PROBLEM TO WORK ON: Word for word, restate the lines from the start of the data below through the line containing "nc.sync.dma_start(out=kT, in_=kt_in[l])".

[Dataset items]
::::::
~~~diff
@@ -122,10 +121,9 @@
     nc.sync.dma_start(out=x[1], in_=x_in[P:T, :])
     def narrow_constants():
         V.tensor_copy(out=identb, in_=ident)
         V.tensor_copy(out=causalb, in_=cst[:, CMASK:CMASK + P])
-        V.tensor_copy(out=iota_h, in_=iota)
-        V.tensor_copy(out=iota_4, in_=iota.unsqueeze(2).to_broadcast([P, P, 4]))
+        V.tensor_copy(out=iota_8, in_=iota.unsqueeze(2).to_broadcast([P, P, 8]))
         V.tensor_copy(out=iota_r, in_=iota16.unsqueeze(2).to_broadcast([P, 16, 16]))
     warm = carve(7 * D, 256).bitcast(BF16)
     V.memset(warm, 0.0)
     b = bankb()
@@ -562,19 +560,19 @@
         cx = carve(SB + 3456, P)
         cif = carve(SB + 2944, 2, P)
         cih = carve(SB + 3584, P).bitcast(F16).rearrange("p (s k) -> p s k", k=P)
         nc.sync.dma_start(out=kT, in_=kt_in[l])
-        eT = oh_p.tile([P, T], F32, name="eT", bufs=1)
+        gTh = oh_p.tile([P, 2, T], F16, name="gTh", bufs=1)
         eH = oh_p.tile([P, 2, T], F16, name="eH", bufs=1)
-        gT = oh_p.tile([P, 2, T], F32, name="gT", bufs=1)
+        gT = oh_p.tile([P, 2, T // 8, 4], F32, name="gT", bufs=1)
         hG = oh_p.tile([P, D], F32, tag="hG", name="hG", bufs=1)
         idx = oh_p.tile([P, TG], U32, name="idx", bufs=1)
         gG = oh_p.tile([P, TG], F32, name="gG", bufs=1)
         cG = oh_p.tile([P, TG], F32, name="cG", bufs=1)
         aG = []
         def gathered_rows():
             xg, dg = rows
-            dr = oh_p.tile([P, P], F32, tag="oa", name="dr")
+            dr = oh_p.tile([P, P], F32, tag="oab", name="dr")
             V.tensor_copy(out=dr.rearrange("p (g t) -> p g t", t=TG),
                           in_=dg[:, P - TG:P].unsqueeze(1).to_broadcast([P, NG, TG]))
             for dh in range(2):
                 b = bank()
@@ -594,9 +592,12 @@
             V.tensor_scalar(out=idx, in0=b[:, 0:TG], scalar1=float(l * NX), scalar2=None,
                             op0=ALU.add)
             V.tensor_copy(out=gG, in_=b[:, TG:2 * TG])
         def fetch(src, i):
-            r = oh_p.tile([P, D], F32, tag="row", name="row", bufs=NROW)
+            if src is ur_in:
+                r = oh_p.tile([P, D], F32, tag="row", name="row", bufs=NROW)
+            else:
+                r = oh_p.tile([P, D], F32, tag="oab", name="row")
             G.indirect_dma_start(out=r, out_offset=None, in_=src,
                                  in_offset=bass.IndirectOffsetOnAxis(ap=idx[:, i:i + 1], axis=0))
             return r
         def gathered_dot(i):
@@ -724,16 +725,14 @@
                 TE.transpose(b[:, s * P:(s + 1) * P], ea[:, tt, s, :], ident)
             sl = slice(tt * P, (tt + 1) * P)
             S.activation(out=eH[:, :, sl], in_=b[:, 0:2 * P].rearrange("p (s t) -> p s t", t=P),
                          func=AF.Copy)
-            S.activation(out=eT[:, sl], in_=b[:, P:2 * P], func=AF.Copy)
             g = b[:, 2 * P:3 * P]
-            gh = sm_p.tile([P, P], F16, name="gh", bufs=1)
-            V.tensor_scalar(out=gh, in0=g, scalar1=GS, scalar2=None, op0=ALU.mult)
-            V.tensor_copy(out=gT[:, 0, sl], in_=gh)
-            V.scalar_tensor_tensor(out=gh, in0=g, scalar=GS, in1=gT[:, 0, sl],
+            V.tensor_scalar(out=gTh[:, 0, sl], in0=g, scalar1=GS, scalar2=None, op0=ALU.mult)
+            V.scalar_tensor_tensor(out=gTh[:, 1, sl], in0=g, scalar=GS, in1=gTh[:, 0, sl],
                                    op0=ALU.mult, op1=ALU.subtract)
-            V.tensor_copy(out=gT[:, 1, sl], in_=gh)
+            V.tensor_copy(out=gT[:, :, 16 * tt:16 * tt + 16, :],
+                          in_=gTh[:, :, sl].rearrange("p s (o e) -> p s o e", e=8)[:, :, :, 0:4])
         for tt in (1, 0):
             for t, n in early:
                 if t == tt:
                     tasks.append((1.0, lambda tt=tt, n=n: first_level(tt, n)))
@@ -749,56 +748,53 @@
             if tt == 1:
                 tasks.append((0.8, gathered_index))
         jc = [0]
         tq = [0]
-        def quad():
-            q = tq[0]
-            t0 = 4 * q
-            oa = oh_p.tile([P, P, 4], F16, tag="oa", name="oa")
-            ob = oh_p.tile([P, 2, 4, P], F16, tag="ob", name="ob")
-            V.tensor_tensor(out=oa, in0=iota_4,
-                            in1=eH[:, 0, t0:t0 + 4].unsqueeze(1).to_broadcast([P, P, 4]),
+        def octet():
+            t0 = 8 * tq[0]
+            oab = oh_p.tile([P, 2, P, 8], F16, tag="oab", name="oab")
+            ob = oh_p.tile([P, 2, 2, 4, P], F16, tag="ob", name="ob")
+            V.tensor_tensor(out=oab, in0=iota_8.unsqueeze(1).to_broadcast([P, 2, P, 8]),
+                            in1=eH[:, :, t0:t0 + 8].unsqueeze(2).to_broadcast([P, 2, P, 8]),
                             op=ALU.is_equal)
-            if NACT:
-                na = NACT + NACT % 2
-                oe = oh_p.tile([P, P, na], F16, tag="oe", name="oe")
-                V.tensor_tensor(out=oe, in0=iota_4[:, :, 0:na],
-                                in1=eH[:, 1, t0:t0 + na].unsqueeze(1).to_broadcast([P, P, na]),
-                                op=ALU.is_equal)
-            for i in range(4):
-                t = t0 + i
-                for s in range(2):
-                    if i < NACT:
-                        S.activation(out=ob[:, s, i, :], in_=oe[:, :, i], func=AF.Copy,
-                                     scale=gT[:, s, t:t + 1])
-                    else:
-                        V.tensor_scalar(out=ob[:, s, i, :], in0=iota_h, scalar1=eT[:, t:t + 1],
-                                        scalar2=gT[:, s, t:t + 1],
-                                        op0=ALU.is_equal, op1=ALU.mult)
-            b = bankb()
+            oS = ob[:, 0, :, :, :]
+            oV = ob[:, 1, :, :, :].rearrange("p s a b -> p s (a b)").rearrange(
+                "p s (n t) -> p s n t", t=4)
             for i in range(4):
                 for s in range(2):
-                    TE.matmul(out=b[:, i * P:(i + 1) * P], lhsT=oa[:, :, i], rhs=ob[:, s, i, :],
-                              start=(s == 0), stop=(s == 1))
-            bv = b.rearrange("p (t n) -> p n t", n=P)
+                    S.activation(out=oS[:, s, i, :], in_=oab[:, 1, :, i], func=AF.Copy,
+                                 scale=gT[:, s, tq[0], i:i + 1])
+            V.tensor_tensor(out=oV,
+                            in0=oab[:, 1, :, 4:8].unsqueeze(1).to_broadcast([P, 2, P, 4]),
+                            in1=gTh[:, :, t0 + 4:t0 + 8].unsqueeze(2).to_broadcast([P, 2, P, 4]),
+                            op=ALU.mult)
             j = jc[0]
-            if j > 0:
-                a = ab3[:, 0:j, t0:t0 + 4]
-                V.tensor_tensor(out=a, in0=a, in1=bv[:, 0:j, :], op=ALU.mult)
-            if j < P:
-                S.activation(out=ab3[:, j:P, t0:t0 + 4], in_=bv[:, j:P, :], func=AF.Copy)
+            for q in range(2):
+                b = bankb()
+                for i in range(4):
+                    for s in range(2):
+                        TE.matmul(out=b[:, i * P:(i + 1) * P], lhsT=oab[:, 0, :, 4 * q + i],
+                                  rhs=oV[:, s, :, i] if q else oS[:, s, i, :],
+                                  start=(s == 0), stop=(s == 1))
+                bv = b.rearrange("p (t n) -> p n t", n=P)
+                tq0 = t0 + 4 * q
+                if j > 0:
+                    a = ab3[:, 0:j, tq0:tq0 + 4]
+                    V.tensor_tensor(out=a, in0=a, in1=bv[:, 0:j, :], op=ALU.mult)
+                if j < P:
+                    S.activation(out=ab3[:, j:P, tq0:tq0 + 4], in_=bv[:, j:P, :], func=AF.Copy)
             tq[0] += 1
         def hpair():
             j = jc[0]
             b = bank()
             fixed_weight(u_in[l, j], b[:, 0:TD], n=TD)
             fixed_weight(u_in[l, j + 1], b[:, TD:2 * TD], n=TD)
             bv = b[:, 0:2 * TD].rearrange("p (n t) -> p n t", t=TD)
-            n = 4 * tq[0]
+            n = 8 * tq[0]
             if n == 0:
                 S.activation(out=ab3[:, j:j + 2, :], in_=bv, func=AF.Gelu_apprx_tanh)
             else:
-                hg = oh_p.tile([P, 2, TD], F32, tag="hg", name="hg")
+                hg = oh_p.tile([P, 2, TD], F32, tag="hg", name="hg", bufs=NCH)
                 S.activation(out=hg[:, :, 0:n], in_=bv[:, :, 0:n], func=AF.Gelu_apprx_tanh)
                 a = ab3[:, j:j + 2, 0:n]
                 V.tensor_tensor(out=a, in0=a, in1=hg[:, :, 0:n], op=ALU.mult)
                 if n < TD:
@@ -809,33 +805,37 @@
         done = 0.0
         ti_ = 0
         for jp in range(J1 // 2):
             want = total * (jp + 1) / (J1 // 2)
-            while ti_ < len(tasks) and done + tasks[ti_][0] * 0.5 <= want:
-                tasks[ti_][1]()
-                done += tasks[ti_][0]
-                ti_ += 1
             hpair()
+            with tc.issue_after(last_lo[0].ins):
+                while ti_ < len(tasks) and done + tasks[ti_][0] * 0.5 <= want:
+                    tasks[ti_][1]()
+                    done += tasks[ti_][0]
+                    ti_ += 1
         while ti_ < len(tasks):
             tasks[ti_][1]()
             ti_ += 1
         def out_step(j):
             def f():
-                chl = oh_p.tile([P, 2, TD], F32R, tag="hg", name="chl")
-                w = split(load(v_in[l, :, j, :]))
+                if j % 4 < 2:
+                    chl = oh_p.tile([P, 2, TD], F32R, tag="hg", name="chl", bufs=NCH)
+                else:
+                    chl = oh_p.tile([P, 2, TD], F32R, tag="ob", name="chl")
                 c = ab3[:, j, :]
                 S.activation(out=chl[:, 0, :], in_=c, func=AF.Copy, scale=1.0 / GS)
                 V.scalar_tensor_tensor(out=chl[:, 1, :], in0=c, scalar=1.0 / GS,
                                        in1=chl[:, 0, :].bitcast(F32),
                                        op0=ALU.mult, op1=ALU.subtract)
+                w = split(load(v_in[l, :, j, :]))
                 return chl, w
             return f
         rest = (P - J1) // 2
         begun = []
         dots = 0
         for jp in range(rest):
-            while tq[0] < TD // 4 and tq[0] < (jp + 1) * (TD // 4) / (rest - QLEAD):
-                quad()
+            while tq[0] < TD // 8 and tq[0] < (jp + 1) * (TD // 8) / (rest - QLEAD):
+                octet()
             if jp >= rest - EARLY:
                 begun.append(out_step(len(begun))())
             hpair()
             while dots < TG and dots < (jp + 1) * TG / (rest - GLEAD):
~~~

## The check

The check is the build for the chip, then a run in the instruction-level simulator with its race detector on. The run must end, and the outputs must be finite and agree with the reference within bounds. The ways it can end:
::::::
TASK RESPONSE:
~~~diff
@@ -122,10 +121,9 @@
     nc.sync.dma_start(out=x[1], in_=x_in[P:T, :])
     def narrow_constants():
         V.tensor_copy(out=identb, in_=ident)
         V.tensor_copy(out=causalb, in_=cst[:, CMASK:CMASK + P])
-        V.tensor_copy(out=iota_h, in_=iota)
-        V.tensor_copy(out=iota_4, in_=iota.unsqueeze(2).to_broadcast([P, P, 4]))
+        V.tensor_copy(out=iota_8, in_=iota.unsqueeze(2).to_broadcast([P, P, 8]))
         V.tensor_copy(out=iota_r, in_=iota16.unsqueeze(2).to_broadcast([P, 16, 16]))
     warm = carve(7 * D, 256).bitcast(BF16)
     V.memset(warm, 0.0)
     b = bankb()
@@ -562,19 +560,19 @@
         cx = carve(SB + 3456, P)
         cif = carve(SB + 2944, 2, P)
         cih = carve(SB + 3584, P).bitcast(F16).rearrange("p (s k) -> p s k", k=P)
         nc.sync.dma_start(out=kT, in_=kt_in[l])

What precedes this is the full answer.